§ WHAT THE TASK ASKS:
In the records below, find the line containing "jnp.ones((D_GDN + 2" and the line containing "(DEPTH, GDN_CONV_WIDTH, 3"; please repeat exactly the lines from one to the other, both included, and nothing more.

________

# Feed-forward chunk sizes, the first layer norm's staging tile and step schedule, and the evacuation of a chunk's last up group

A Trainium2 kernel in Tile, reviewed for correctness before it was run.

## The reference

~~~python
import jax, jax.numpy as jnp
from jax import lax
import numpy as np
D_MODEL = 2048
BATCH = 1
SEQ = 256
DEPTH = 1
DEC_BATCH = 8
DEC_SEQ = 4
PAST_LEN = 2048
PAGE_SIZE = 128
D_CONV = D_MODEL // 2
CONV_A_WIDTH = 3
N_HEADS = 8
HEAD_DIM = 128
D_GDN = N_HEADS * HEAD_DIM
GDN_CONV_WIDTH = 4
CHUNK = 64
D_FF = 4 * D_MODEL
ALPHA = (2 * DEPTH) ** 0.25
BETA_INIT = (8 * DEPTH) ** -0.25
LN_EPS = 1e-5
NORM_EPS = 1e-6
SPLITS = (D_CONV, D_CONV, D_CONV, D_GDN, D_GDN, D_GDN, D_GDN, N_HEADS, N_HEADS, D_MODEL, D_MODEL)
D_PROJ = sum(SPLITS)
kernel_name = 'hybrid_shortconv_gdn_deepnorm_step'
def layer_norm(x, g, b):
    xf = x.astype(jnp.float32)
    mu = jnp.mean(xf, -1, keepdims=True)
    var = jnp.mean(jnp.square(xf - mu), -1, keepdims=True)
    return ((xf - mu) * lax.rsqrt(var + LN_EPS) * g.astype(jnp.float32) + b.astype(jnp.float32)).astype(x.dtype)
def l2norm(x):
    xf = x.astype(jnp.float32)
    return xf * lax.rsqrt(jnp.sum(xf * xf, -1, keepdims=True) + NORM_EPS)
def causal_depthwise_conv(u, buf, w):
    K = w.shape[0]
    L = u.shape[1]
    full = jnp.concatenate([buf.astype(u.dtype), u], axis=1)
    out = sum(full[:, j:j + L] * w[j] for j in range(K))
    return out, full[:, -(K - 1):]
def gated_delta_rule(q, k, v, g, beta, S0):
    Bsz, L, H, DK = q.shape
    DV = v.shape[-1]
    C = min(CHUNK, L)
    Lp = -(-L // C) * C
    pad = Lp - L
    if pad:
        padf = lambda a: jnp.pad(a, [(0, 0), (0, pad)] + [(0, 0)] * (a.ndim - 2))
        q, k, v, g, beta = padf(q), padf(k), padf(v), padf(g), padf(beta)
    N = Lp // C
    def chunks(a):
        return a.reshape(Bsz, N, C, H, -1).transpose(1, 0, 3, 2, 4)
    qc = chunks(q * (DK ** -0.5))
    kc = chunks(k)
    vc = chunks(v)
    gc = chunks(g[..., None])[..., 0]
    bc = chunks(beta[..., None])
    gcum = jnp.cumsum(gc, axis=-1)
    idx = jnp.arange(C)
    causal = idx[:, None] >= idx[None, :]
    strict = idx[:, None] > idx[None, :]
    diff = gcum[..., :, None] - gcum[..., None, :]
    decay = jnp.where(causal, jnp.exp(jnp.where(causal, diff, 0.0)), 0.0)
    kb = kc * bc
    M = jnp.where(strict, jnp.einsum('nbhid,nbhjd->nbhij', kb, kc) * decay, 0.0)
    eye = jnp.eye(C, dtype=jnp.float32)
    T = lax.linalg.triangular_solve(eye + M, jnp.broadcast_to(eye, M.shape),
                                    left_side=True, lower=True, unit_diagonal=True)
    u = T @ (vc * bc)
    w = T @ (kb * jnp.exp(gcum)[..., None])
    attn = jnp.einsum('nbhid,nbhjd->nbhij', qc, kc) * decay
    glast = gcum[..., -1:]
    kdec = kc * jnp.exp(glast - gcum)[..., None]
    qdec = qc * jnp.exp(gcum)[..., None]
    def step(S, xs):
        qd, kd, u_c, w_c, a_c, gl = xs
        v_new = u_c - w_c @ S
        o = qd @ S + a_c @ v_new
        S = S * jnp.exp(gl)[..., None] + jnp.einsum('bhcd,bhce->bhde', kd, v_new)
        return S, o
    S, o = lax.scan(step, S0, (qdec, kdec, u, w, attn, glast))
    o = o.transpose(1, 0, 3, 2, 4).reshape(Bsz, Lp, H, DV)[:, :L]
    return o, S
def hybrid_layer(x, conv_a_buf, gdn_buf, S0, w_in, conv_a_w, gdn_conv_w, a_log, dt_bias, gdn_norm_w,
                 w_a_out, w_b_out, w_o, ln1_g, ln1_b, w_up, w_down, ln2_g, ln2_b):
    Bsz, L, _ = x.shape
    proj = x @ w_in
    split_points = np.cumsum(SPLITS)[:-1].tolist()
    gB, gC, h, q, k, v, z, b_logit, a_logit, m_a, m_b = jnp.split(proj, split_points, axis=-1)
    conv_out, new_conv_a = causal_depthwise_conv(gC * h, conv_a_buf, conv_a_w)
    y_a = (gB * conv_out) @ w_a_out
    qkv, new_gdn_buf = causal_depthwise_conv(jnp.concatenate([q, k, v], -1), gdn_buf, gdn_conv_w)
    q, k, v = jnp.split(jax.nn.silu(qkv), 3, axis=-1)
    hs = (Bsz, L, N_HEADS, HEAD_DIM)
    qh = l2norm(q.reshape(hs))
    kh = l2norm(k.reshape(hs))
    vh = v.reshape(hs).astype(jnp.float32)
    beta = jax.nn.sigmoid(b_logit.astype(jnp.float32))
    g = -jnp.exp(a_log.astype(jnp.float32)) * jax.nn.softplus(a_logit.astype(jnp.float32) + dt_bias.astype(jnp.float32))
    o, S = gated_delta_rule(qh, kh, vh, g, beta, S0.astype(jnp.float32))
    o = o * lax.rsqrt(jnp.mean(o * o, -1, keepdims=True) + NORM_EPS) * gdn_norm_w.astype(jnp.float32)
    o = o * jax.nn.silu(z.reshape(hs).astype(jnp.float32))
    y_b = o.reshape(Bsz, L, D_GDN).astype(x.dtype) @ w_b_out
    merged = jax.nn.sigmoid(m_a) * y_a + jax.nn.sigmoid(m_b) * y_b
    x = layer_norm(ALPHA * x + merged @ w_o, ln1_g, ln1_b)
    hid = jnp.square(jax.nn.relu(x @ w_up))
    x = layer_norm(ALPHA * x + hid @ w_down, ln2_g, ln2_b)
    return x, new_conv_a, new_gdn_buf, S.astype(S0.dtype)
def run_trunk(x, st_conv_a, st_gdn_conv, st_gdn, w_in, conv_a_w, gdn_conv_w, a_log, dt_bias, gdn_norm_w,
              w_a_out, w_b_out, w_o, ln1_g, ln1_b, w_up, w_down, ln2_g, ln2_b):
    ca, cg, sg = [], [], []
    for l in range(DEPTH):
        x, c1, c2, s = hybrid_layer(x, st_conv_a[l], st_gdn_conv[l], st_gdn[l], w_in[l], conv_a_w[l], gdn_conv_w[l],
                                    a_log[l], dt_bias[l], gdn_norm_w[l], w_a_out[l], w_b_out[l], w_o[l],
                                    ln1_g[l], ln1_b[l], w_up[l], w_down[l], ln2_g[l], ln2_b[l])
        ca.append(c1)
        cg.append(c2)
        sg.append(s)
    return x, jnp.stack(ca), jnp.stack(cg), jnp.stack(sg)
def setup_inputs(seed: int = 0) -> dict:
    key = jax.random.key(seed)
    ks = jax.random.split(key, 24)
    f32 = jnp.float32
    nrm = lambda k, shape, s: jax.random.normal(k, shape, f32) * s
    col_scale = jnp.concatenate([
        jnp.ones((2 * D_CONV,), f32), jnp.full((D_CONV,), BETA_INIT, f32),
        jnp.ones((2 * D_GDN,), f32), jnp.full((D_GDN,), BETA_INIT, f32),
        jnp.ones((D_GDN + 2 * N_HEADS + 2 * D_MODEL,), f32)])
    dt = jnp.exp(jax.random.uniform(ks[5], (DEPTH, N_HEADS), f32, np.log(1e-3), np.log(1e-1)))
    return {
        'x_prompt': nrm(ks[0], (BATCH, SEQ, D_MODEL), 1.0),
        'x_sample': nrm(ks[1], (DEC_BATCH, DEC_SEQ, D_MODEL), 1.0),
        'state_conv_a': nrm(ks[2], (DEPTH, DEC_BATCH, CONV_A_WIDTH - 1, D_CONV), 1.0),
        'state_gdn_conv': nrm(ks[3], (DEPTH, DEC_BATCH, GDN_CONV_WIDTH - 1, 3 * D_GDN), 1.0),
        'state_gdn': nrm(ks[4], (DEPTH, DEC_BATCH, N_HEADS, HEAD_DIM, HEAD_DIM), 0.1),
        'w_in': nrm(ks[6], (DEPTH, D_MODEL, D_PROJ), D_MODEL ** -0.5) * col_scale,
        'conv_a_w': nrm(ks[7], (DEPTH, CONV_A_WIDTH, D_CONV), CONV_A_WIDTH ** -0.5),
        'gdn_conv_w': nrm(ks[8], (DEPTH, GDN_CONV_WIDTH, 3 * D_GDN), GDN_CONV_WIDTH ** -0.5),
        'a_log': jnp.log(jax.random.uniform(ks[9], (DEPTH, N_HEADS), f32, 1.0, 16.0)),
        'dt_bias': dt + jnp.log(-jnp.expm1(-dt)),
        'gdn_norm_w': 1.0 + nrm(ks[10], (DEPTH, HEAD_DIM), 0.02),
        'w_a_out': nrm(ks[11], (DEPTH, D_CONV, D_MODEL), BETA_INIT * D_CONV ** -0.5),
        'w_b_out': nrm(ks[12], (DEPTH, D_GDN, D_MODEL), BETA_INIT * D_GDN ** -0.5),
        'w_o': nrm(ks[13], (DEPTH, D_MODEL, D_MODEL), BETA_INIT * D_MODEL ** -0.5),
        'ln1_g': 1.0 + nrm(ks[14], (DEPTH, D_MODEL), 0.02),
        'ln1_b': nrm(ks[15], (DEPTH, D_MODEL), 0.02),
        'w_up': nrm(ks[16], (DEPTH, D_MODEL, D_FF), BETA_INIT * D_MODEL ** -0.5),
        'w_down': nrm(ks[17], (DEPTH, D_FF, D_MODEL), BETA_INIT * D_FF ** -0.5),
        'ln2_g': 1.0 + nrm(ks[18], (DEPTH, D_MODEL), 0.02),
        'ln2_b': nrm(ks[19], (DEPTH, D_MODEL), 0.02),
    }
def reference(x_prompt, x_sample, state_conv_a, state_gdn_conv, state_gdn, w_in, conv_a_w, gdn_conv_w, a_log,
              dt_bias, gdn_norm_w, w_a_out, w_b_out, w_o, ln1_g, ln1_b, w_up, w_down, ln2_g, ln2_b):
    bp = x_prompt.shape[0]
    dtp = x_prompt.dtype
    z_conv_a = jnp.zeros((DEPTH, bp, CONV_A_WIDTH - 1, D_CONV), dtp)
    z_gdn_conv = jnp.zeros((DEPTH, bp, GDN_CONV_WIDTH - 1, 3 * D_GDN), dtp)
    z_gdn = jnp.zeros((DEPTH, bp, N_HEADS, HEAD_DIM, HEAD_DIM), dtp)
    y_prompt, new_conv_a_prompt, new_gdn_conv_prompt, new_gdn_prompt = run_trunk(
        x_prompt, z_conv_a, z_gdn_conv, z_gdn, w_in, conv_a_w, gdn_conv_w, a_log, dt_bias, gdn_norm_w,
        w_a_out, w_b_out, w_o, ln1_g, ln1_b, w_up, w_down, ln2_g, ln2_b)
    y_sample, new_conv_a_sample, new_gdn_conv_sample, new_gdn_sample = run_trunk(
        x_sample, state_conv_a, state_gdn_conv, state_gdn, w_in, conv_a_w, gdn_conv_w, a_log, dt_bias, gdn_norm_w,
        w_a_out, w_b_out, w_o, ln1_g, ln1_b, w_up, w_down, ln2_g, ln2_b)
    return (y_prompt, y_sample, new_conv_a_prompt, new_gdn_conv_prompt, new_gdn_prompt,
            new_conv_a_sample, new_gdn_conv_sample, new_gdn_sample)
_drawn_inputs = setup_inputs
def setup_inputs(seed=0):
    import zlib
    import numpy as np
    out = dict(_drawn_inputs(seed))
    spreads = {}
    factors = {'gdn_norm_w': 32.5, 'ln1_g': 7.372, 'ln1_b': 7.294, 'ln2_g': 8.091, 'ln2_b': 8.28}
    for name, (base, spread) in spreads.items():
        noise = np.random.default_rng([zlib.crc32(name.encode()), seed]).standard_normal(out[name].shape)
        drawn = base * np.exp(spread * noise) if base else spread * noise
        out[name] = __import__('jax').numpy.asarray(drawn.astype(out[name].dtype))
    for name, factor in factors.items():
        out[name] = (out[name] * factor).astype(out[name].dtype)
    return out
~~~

________

§ ANSWER AREA:
        jnp.ones((D_GDN + 2 * N_HEADS + 2 * D_MODEL,), f32)])
    dt = jnp.exp(jax.random.uniform(ks[5], (DEPTH, N_HEADS), f32, np.log(1e-3), np.log(1e-1)))
    return {
        'x_prompt': nrm(ks[0], (BATCH, SEQ, D_MODEL), 1.0),
        'x_sample': nrm(ks[1], (DEC_BATCH, DEC_SEQ, D_MODEL), 1.0),
        'state_conv_a': nrm(ks[2], (DEPTH, DEC_BATCH, CONV_A_WIDTH - 1, D_CONV), 1.0),
        'state_gdn_conv': nrm(ks[3], (DEPTH, DEC_BATCH, GDN_CONV_WIDTH - 1, 3 * D_GDN), 1.0),
        'state_gdn': nrm(ks[4], (DEPTH, DEC_BATCH, N_HEADS, HEAD_DIM, HEAD_DIM), 0.1),
        'w_in': nrm(ks[6], (DEPTH, D_MODEL, D_PROJ), D_MODEL ** -0.5) * col_scale,
        'conv_a_w': nrm(ks[7], (DEPTH, CONV_A_WIDTH, D_CONV), CONV_A_WIDTH ** -0.5),
        'gdn_conv_w': nrm(ks[8], (DEPTH, GDN_CONV_WIDTH, 3 * D_GDN), GDN_CONV_WIDTH ** -0.5),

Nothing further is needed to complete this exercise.